WHAT YOU NEED TO DO ▸
The entries are to be output in full, word for word.
___
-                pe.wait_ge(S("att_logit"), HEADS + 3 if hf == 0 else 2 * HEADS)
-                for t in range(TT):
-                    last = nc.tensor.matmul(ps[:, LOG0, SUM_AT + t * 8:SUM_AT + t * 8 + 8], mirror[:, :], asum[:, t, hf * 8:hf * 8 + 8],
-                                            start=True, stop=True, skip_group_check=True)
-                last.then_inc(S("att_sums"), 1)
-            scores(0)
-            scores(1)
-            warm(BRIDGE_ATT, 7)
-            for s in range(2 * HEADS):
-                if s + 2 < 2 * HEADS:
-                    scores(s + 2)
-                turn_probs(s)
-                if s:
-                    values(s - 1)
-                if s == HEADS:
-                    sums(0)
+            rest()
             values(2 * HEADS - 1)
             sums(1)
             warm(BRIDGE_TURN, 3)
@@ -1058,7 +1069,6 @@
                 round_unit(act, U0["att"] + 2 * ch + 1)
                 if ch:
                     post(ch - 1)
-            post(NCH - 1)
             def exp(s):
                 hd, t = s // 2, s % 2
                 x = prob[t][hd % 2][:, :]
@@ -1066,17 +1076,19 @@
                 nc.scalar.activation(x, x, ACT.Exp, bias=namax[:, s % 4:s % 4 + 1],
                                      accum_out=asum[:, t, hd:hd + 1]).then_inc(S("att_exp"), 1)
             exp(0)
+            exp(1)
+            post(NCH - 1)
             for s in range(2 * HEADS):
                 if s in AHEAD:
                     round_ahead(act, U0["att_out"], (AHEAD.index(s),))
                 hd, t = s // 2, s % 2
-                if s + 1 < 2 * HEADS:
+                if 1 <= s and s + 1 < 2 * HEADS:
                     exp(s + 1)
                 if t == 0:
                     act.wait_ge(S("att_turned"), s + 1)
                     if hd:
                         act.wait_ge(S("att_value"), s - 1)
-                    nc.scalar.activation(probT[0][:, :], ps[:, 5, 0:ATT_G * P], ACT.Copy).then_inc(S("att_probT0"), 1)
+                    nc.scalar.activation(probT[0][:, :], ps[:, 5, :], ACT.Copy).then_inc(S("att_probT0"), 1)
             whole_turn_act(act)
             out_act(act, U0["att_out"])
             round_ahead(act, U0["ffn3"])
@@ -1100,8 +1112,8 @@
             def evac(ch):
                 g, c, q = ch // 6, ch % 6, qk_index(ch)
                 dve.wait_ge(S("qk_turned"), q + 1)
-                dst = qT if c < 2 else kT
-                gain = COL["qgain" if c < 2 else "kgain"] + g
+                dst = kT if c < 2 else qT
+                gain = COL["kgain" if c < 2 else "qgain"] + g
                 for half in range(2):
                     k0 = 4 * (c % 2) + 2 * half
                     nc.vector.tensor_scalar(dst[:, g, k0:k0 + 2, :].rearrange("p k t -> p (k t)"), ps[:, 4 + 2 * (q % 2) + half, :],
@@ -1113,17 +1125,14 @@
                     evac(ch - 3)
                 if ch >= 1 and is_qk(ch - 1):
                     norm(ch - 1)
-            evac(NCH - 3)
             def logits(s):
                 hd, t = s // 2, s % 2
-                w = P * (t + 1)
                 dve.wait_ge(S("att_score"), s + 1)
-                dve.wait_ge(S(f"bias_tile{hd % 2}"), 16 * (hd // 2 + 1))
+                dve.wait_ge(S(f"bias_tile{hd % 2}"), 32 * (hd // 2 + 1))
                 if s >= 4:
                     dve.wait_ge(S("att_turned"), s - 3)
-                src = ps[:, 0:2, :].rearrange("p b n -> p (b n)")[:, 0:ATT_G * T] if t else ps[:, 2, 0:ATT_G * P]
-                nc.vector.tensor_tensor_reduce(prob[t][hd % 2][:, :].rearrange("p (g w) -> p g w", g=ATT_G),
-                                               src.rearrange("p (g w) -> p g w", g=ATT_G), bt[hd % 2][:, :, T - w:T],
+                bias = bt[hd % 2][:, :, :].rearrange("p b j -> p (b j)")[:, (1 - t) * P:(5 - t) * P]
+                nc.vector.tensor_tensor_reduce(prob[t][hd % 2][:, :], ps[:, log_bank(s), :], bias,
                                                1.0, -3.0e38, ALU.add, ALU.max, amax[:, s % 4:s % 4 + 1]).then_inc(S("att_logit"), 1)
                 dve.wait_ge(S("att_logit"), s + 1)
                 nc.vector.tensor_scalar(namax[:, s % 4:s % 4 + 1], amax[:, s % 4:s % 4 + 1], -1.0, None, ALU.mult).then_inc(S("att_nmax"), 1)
___
RESPONSE TO THE TASK ▸
-                pe.wait_ge(S("att_logit"), HEADS + 3 if hf == 0 else 2 * HEADS)
-                for t in range(TT):
-                    last = nc.tensor.matmul(ps[:, LOG0, SUM_AT + t * 8:SUM_AT + t * 8 + 8], mirror[:, :], asum[:, t, hf * 8:hf * 8 + 8],
-                                            start=True, stop=True, skip_group_check=True)
-                last.then_inc(S("att_sums"), 1)
-            scores(0)
-            scores(1)
-            warm(BRIDGE_ATT, 7)
-            for s in range(2 * HEADS):
-                if s + 2 < 2 * HEADS:
-                    scores(s + 2)
-                turn_probs(s)
-                if s:
-                    values(s - 1)
-                if s == HEADS:
-                    sums(0)
+            rest()
             values(2 * HEADS - 1)
             sums(1)
             warm(BRIDGE_TURN, 3)
@@ -1058,7 +1069,6 @@
                 round_unit(act, U0["att"] + 2 * ch + 1)
                 if ch:
                     post(ch - 1)
-            post(NCH - 1)
             def exp(s):
                 hd, t = s // 2, s % 2
                 x = prob[t][hd % 2][:, :]
@@ -1066,17 +1076,19 @@
                 nc.scalar.activation(x, x, ACT.Exp, bias=namax[:, s % 4:s % 4 + 1],
                                      accum_out=asum[:, t, hd:hd + 1]).then_inc(S("att_exp"), 1)
             exp(0)
+            exp(1)
+            post(NCH - 1)
             for s in range(2 * HEADS):
                 if s in AHEAD:
                     round_ahead(act, U0["att_out"], (AHEAD.index(s),))
                 hd, t = s // 2, s % 2
-                if s + 1 < 2 * HEADS:
+                if 1 <= s and s + 1 < 2 * HEADS:
                     exp(s + 1)
                 if t == 0:
                     act.wait_ge(S("att_turned"), s + 1)
                     if hd:
                         act.wait_ge(S("att_value"), s - 1)
-                    nc.scalar.activation(probT[0][:, :], ps[:, 5, 0:ATT_G * P], ACT.Copy).then_inc(S("att_probT0"), 1)
+                    nc.scalar.activation(probT[0][:, :], ps[:, 5, :], ACT.Copy).then_inc(S("att_probT0"), 1)
             whole_turn_act(act)
             out_act(act, U0["att_out"])
             round_ahead(act, U0["ffn3"])
@@ -1100,8 +1112,8 @@
             def evac(ch):
                 g, c, q = ch // 6, ch % 6, qk_index(ch)
                 dve.wait_ge(S("qk_turned"), q + 1)
-                dst = qT if c < 2 else kT
-                gain = COL["qgain" if c < 2 else "kgain"] + g
+                dst = kT if c < 2 else qT
+                gain = COL["kgain" if c < 2 else "qgain"] + g
                 for half in range(2):
                     k0 = 4 * (c % 2) + 2 * half
                     nc.vector.tensor_scalar(dst[:, g, k0:k0 + 2, :].rearrange("p k t -> p (k t)"), ps[:, 4 + 2 * (q % 2) + half, :],
@@ -1113,17 +1125,14 @@
                     evac(ch - 3)
                 if ch >= 1 and is_qk(ch - 1):
                     norm(ch - 1)
-            evac(NCH - 3)
             def logits(s):
                 hd, t = s // 2, s % 2
-                w = P * (t + 1)
                 dve.wait_ge(S("att_score"), s + 1)
-                dve.wait_ge(S(f"bias_tile{hd % 2}"), 16 * (hd // 2 + 1))
+                dve.wait_ge(S(f"bias_tile{hd % 2}"), 32 * (hd // 2 + 1))
                 if s >= 4:
                     dve.wait_ge(S("att_turned"), s - 3)
-                src = ps[:, 0:2, :].rearrange("p b n -> p (b n)")[:, 0:ATT_G * T] if t else ps[:, 2, 0:ATT_G * P]
-                nc.vector.tensor_tensor_reduce(prob[t][hd % 2][:, :].rearrange("p (g w) -> p g w", g=ATT_G),
-                                               src.rearrange("p (g w) -> p g w", g=ATT_G), bt[hd % 2][:, :, T - w:T],
+                bias = bt[hd % 2][:, :, :].rearrange("p b j -> p (b j)")[:, (1 - t) * P:(5 - t) * P]
+                nc.vector.tensor_tensor_reduce(prob[t][hd % 2][:, :], ps[:, log_bank(s), :], bias,
                                                1.0, -3.0e38, ALU.add, ALU.max, amax[:, s % 4:s % 4 + 1]).then_inc(S("att_logit"), 1)
                 dve.wait_ge(S("att_logit"), s + 1)
                 nc.vector.tensor_scalar(namax[:, s % 4:s % 4 + 1], amax[:, s % 4:s % 4 + 1], -1.0, None, ALU.mult).then_inc(S("att_nmax"), 1)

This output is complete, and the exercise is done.